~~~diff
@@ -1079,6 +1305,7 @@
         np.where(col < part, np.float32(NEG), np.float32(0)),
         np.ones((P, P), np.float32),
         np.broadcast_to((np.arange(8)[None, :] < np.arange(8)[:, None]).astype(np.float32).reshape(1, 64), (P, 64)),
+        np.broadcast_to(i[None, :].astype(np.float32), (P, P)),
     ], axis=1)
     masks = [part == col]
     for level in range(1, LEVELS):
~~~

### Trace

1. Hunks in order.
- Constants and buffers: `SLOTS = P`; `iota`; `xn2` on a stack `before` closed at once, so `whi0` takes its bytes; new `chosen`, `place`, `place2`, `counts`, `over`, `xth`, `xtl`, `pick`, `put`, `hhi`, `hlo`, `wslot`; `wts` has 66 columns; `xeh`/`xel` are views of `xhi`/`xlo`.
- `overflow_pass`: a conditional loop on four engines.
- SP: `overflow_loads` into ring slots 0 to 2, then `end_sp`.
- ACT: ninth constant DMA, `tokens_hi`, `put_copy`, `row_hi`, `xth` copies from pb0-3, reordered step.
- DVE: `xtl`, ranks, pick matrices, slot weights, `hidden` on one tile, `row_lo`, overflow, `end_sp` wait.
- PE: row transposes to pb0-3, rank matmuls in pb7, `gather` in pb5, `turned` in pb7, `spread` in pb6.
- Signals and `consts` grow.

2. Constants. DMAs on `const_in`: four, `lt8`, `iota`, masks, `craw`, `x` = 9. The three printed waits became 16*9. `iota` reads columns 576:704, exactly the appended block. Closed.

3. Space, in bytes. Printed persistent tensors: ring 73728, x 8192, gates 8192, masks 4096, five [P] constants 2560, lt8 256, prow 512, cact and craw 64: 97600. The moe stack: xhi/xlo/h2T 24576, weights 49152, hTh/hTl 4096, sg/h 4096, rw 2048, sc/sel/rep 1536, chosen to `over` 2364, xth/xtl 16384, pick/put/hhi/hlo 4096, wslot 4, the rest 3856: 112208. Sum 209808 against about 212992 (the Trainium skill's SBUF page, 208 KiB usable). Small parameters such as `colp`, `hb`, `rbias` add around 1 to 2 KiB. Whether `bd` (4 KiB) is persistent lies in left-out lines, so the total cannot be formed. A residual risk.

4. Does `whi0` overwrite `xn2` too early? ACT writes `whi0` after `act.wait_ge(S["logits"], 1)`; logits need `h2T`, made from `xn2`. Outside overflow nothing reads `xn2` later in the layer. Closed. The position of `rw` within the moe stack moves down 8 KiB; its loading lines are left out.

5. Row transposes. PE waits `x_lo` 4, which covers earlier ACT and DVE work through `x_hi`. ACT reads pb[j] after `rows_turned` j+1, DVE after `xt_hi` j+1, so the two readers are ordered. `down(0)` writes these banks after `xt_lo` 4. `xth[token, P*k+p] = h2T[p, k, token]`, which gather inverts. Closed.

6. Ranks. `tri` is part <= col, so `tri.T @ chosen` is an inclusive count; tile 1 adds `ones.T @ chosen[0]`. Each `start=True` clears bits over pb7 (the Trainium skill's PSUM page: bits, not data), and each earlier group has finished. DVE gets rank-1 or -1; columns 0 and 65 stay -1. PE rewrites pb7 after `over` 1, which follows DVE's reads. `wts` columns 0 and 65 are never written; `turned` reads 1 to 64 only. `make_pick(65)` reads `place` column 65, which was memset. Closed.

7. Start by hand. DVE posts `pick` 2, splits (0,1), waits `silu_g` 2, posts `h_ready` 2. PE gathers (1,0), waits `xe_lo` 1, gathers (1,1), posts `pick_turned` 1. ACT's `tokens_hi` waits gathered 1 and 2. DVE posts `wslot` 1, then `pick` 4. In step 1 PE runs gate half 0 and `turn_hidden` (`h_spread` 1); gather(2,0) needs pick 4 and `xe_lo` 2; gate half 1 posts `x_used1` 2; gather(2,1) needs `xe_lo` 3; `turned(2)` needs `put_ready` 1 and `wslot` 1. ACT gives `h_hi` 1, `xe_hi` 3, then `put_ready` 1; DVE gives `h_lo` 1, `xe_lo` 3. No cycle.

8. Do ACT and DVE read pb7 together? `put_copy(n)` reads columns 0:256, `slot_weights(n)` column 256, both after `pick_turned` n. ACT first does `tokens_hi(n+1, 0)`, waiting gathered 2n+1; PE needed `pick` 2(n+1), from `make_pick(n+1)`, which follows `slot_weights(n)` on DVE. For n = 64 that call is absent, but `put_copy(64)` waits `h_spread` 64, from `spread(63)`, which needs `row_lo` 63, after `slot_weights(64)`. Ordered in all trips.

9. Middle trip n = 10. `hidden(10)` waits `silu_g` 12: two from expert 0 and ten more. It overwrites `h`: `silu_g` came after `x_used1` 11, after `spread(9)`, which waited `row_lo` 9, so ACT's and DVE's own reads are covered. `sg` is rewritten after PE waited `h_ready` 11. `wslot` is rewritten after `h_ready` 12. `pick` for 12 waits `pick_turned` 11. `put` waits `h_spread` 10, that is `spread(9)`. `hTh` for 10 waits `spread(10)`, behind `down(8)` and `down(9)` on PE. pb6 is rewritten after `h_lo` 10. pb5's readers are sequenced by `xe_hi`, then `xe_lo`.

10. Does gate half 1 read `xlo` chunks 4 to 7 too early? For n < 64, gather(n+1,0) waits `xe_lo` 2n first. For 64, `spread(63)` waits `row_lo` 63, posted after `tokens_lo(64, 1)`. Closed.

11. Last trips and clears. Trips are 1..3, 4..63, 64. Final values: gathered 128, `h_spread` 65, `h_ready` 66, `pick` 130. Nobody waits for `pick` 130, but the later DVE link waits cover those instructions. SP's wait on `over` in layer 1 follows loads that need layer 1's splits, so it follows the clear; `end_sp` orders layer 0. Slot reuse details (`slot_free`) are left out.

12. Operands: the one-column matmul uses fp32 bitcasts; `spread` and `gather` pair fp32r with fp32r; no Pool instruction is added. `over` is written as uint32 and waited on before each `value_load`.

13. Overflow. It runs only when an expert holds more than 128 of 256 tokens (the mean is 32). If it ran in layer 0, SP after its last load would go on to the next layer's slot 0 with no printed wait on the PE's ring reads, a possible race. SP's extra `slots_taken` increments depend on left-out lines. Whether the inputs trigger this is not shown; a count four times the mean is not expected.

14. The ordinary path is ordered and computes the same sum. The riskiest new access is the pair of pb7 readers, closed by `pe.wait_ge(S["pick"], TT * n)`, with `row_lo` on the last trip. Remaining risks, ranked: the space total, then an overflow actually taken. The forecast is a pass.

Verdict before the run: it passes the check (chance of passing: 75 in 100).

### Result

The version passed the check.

----

Task description:
Transcribe the listing above verbatim.

Solved problem:
~~~diff
@@ -1079,6 +1305,7 @@
         np.where(col < part, np.float32(NEG), np.float32(0)),
         np.ones((P, P), np.float32),
         np.broadcast_to((np.arange(8)[None, :] < np.arange(8)[:, None]).astype(np.float32).reshape(1, 64), (P, 64)),
+        np.broadcast_to(i[None, :].astype(np.float32), (P, P)),
     ], axis=1)
     masks = [part == col]
     for level in range(1, LEVELS):
~~~

### Trace

1. Hunks in order.
- Constants and buffers: `SLOTS = P`; `iota`; `xn2` on a stack `before` closed at once, so `whi0` takes its bytes; new `chosen`, `place`, `place2`, `counts`, `over`, `xth`, `xtl`, `pick`, `put`, `hhi`, `hlo`, `wslot`; `wts` has 66 columns; `xeh`/`xel` are views of `xhi`/`xlo`.
- `overflow_pass`: a conditional loop on four engines.
- SP: `overflow_loads` into ring slots 0 to 2, then `end_sp`.
- ACT: ninth constant DMA, `tokens_hi`, `put_copy`, `row_hi`, `xth` copies from pb0-3, reordered step.
- DVE: `xtl`, ranks, pick matrices, slot weights, `hidden` on one tile, `row_lo`, overflow, `end_sp` wait.
- PE: row transposes to pb0-3, rank matmuls in pb7, `gather` in pb5, `turned` in pb7, `spread` in pb6.
- Signals and `consts` grow.

2. Constants. DMAs on `const_in`: four, `lt8`, `iota`, masks, `craw`, `x` = 9. The three printed waits became 16*9. `iota` reads columns 576:704, exactly the appended block. Closed.

3. Space, in bytes. Printed persistent tensors: ring 73728, x 8192, gates 8192, masks 4096, five [P] constants 2560, lt8 256, prow 512, cact and craw 64: 97600. The moe stack: xhi/xlo/h2T 24576, weights 49152, hTh/hTl 4096, sg/h 4096, rw 2048, sc/sel/rep 1536, chosen to `over` 2364, xth/xtl 16384, pick/put/hhi/hlo 4096, wslot 4, the rest 3856: 112208. Sum 209808 against about 212992 (the Trainium skill's SBUF page, 208 KiB usable). Small parameters such as `colp`, `hb`, `rbias` add around 1 to 2 KiB. Whether `bd` (4 KiB) is persistent lies in left-out lines, so the total cannot be formed. A residual risk.

4. Does `whi0` overwrite `xn2` too early? ACT writes `whi0` after `act.wait_ge(S["logits"], 1)`; logits need `h2T`, made from `xn2`. Outside overflow nothing reads `xn2` later in the layer. Closed. The position of `rw` within the moe stack moves down 8 KiB; its loading lines are left out.

5. Row transposes. PE waits `x_lo` 4, which covers earlier ACT and DVE work through `x_hi`. ACT reads pb[j] after `rows_turned` j+1, DVE after `xt_hi` j+1, so the two readers are ordered. `down(0)` writes these banks after `xt_lo` 4. `xth[token, P*k+p] = h2T[p, k, token]`, which gather inverts. Closed.

6. Ranks. `tri` is part <= col, so `tri.T @ chosen` is an inclusive count; tile 1 adds `ones.T @ chosen[0]`. Each `start=True` clears bits over pb7 (the Trainium skill's PSUM page: bits, not data), and each earlier group has finished. DVE gets rank-1 or -1; columns 0 and 65 stay -1. PE rewrites pb7 after `over` 1, which follows DVE's reads. `wts` columns 0 and 65 are never written; `turned` reads 1 to 64 only. `make_pick(65)` reads `place` column 65, which was memset. Closed.

7. Start by hand. DVE posts `pick` 2, splits (0,1), waits `silu_g` 2, posts `h_ready` 2. PE gathers (1,0), waits `xe_lo` 1, gathers (1,1), posts `pick_turned` 1. ACT's `tokens_hi` waits gathered 1 and 2. DVE posts `wslot` 1, then `pick` 4. In step 1 PE runs gate half 0 and `turn_hidden` (`h_spread` 1); gather(2,0) needs pick 4 and `xe_lo` 2; gate half 1 posts `x_used1` 2; gather(2,1) needs `xe_lo` 3; `turned(2)` needs `put_ready` 1 and `wslot` 1. ACT gives `h_hi` 1, `xe_hi` 3, then `put_ready` 1; DVE gives `h_lo` 1, `xe_lo` 3. No cycle.

8. Do ACT and DVE read pb7 together? `put_copy(n)` reads columns 0:256, `slot_weights(n)` column 256, both after `pick_turned` n. ACT first does `tokens_hi(n+1, 0)`, waiting gathered 2n+1; PE needed `pick` 2(n+1), from `make_pick(n+1)`, which follows `slot_weights(n)` on DVE. For n = 64 that call is absent, but `put_copy(64)` waits `h_spread` 64, from `spread(63)`, which needs `row_lo` 63, after `slot_weights(64)`. Ordered in all trips.

9. Middle trip n = 10. `hidden(10)` waits `silu_g` 12: two from expert 0 and ten more. It overwrites `h`: `silu_g` came after `x_used1` 11, after `spread(9)`, which waited `row_lo` 9, so ACT's and DVE's own reads are covered. `sg` is rewritten after PE waited `h_ready` 11. `wslot` is rewritten after `h_ready` 12. `pick` for 12 waits `pick_turned` 11. `put` waits `h_spread` 10, that is `spread(9)`. `hTh` for 10 waits `spread(10)`, behind `down(8)` and `down(9)` on PE. pb6 is rewritten after `h_lo` 10. pb5's readers are sequenced by `xe_hi`, then `xe_lo`.

10. Does gate half 1 read `xlo` chunks 4 to 7 too early? For n < 64, gather(n+1,0) waits `xe_lo` 2n first. For 64, `spread(63)` waits `row_lo` 63, posted after `tokens_lo(64, 1)`. Closed.

11. Last trips and clears. Trips are 1..3, 4..63, 64. Final values: gathered 128, `h_spread` 65, `h_ready` 66, `pick` 130. Nobody waits for `pick` 130, but the later DVE link waits cover those instructions. SP's wait on `over` in layer 1 follows loads that need layer 1's splits, so it follows the clear; `end_sp` orders layer 0. Slot reuse details (`slot_free`) are left out.

12. Operands: the one-column matmul uses fp32 bitcasts; `spread` and `gather` pair fp32r with fp32r; no Pool instruction is added. `over` is written as uint32 and waited on before each `value_load`.

13. Overflow. It runs only when an expert holds more than 128 of 256 tokens (the mean is 32). If it ran in layer 0, SP after its last load would go on to the next layer's slot 0 with no printed wait on the PE's ring reads, a possible race. SP's extra `slots_taken` increments depend on left-out lines. Whether the inputs trigger this is not shown; a count four times the mean is not expected.

14. The ordinary path is ordered and computes the same sum. The riskiest new access is the pair of pb7 readers, closed by `pe.wait_ge(S["pick"], TT * n)`, with `row_lo` on the last trip. Remaining risks, ranked: the space total, then an overflow actually taken. The forecast is a pass.

Verdict before the run: it passes the check (chance of passing: 75 in 100).

### Result

The version passed the check.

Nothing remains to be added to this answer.